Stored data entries
*** Begin section ***
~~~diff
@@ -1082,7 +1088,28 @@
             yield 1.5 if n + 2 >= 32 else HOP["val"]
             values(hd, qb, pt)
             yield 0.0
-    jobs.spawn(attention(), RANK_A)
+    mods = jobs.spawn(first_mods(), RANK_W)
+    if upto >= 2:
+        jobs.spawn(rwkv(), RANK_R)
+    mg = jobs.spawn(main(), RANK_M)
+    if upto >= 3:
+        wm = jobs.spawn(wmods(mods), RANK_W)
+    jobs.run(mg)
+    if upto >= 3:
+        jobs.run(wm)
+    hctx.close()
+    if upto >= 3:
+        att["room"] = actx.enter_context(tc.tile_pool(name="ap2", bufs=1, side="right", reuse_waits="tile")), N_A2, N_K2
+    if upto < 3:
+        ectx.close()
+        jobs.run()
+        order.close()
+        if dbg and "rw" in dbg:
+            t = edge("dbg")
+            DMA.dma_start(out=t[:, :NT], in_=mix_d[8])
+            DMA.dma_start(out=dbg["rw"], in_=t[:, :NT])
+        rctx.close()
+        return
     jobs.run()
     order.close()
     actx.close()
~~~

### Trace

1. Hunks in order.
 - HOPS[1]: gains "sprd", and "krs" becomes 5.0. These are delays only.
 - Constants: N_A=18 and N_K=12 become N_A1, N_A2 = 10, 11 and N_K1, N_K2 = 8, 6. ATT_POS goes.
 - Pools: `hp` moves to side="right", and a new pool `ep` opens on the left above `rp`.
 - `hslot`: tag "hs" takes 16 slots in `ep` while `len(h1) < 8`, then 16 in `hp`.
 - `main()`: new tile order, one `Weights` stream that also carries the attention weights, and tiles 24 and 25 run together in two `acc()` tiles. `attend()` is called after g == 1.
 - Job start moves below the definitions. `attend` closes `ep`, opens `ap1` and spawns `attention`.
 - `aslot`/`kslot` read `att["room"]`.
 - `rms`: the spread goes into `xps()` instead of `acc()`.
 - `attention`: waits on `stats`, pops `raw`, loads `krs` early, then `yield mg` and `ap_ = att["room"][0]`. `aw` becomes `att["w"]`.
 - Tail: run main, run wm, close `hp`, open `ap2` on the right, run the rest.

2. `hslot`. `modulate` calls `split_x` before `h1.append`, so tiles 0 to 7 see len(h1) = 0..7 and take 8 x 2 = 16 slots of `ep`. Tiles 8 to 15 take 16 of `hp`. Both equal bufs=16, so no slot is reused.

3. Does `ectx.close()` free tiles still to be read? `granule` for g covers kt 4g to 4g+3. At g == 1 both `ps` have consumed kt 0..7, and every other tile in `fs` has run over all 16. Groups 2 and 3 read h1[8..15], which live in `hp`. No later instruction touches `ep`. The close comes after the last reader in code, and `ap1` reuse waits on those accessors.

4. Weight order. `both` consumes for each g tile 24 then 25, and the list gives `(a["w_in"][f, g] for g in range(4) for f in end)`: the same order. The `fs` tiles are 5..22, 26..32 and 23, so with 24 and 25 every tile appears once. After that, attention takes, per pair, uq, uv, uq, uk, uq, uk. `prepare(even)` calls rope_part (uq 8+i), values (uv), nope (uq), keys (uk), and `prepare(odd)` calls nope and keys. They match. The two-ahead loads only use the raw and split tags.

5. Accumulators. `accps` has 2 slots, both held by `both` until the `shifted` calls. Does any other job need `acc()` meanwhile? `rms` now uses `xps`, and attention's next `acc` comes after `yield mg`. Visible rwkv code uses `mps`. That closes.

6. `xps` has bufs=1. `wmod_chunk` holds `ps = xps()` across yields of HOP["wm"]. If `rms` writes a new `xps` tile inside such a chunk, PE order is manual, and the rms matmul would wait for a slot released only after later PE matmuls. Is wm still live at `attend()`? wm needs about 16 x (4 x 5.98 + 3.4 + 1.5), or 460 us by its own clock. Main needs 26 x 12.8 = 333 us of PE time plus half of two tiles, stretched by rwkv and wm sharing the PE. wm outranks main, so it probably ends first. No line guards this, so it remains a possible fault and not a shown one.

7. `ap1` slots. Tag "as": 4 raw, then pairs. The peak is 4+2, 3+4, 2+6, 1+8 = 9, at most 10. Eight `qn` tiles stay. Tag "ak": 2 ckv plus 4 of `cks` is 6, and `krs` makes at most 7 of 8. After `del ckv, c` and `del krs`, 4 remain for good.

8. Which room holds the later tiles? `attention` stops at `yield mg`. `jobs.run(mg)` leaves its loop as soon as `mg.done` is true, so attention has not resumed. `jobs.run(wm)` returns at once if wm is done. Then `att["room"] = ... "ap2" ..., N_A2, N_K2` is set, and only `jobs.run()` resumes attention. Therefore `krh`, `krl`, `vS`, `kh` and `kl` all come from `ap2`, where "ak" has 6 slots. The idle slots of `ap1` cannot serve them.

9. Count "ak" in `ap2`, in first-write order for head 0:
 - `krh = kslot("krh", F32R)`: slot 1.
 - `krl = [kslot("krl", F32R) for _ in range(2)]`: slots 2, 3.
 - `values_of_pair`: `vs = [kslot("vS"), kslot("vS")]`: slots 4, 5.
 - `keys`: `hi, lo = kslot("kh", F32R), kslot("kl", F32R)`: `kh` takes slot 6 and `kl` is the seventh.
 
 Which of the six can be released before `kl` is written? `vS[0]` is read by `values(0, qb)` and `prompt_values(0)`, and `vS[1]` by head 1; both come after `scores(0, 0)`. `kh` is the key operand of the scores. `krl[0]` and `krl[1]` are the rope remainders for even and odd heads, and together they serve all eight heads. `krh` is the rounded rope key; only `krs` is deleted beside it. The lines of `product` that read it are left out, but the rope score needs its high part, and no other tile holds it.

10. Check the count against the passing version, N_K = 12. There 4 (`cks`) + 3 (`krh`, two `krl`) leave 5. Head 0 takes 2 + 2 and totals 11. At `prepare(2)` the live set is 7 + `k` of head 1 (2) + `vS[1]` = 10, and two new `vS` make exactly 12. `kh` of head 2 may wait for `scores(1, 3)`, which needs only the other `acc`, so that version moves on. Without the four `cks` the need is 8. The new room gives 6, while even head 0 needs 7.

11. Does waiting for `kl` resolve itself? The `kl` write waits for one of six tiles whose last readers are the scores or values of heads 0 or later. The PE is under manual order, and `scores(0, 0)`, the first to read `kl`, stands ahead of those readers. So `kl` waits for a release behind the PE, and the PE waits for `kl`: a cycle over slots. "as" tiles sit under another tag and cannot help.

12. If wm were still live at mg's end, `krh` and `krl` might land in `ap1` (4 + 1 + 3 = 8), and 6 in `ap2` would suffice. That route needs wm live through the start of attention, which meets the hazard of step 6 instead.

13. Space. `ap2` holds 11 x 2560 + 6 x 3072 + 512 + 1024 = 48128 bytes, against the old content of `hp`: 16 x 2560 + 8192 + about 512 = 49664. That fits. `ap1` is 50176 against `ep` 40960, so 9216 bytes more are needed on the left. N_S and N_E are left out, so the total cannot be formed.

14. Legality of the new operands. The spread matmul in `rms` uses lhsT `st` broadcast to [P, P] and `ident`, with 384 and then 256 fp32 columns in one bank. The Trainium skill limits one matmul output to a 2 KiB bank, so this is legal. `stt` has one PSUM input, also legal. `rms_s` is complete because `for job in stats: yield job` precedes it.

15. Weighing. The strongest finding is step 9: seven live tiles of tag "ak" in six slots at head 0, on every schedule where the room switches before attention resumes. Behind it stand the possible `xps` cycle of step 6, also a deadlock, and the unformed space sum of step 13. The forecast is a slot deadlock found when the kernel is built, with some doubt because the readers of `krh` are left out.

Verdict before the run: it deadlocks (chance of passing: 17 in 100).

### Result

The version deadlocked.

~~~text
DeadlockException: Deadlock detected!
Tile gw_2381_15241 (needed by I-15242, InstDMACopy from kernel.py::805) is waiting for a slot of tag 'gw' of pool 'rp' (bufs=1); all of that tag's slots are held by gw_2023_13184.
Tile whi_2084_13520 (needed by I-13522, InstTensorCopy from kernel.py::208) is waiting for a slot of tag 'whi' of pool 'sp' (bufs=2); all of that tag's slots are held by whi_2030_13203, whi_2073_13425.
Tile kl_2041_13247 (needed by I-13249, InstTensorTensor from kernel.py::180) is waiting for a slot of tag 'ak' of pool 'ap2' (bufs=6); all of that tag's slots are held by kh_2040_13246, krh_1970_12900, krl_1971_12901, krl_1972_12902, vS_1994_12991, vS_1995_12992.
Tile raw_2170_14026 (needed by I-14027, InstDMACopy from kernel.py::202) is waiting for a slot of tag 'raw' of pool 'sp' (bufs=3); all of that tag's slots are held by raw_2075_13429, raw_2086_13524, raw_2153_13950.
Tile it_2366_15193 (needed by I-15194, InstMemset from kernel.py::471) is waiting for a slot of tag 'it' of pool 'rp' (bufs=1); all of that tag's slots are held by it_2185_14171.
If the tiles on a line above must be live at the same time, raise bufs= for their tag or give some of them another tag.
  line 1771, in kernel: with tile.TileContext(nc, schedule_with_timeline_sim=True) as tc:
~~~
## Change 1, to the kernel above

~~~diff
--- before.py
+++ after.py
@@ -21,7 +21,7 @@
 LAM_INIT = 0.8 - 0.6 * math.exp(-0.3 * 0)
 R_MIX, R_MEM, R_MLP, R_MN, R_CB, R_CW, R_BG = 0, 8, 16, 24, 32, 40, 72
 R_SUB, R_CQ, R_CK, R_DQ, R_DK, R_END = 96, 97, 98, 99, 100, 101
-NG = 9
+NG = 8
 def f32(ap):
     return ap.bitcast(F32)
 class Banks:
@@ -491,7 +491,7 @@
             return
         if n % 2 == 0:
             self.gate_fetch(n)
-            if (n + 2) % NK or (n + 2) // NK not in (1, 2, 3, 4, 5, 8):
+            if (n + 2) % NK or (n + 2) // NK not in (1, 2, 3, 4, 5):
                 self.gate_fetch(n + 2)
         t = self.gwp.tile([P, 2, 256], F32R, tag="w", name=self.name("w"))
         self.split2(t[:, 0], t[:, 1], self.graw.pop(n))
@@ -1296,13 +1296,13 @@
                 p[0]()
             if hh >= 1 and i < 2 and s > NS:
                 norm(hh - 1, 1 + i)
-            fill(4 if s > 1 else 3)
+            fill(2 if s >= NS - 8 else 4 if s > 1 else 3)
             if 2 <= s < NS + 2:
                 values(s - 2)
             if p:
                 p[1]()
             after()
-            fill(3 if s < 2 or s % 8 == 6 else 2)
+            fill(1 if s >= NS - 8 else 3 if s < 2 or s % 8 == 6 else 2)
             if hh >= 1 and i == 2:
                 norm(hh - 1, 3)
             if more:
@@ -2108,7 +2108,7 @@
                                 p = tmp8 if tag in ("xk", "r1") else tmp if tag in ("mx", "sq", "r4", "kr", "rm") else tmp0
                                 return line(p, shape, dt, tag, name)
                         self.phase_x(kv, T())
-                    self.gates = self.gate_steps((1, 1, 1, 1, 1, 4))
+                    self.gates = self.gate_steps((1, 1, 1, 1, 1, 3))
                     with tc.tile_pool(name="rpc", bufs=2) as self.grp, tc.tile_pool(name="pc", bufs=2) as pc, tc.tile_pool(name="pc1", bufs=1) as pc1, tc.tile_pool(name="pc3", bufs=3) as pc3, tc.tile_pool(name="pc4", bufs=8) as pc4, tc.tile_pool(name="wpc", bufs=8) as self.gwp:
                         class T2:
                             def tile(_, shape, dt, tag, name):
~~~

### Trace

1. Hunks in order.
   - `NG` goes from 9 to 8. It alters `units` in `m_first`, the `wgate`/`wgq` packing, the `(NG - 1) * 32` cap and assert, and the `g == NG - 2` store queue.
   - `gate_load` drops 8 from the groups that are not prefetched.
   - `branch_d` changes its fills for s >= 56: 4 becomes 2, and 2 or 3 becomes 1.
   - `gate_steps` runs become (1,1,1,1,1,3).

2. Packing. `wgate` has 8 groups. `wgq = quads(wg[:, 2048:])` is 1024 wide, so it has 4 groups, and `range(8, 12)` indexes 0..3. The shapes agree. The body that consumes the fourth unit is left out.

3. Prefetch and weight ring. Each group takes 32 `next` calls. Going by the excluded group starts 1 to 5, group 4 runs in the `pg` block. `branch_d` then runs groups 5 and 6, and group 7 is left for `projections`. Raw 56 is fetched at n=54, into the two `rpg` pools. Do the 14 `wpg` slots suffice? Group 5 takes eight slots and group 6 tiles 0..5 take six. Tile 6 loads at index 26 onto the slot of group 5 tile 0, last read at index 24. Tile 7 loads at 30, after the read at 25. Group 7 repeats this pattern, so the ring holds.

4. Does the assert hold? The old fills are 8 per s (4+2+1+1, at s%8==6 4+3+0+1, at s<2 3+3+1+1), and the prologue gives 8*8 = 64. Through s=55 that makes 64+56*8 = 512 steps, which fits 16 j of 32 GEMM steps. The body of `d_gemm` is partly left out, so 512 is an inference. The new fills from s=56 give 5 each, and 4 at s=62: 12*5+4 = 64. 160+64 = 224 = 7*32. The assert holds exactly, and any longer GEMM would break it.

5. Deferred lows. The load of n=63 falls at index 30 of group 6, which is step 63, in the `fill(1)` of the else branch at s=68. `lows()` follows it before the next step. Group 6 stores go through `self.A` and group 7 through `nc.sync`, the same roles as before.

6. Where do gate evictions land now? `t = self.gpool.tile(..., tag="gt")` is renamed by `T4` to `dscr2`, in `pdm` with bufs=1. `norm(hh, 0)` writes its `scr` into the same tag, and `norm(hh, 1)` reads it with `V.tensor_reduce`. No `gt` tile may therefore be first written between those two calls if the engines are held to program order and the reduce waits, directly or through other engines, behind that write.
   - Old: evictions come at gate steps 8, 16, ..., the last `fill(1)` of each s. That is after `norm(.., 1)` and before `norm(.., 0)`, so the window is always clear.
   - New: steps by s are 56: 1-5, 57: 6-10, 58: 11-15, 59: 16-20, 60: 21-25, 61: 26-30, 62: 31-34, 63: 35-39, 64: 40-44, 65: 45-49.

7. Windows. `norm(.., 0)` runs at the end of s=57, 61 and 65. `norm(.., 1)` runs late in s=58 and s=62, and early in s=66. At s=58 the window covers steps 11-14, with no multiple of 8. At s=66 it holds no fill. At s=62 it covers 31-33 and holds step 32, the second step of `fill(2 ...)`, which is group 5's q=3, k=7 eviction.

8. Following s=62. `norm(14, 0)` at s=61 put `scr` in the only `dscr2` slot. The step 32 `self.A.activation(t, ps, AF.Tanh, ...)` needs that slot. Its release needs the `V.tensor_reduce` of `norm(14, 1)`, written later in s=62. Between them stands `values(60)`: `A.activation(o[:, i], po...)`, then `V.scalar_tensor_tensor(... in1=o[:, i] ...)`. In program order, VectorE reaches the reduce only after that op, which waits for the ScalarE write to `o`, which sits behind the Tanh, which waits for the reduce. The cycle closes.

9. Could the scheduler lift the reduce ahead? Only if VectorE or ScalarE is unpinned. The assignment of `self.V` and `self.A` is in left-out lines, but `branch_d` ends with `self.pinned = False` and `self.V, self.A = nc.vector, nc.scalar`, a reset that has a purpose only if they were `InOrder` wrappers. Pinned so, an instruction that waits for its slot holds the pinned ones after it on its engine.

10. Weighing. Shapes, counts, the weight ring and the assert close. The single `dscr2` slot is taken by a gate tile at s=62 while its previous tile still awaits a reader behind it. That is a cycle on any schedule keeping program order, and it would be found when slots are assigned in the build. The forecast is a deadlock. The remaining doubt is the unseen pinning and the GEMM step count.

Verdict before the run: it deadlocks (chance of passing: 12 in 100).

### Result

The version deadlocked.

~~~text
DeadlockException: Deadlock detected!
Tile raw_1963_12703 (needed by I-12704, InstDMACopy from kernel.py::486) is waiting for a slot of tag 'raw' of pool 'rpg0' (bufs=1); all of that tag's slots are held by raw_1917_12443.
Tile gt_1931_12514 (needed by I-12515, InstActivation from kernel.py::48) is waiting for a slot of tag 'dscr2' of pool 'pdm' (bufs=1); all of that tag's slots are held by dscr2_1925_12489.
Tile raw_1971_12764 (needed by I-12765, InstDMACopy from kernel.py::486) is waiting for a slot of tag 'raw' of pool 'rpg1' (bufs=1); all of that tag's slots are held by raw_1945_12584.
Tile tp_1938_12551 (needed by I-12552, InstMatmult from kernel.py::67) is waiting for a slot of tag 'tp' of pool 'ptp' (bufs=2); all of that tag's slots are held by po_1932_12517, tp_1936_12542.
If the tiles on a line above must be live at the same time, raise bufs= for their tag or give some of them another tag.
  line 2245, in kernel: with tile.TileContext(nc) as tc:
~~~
*** End section ***
Report each line of the data in which "spread" occurs.

 - `rms`: the spread goes into `xps()` instead of `acc()`.
14. Legality of the new operands. The spread matmul in `rms` uses lhsT `st` broadcast to [P, P] and `ident`, with 384 and then 256 fp32 columns in one bank. The Trainium skill limits one matmul output to a 2 KiB bank, so this is legal. `stt` has one PSUM input, also legal. `rms_s` is complete because `for job in stats: yield job` precedes it.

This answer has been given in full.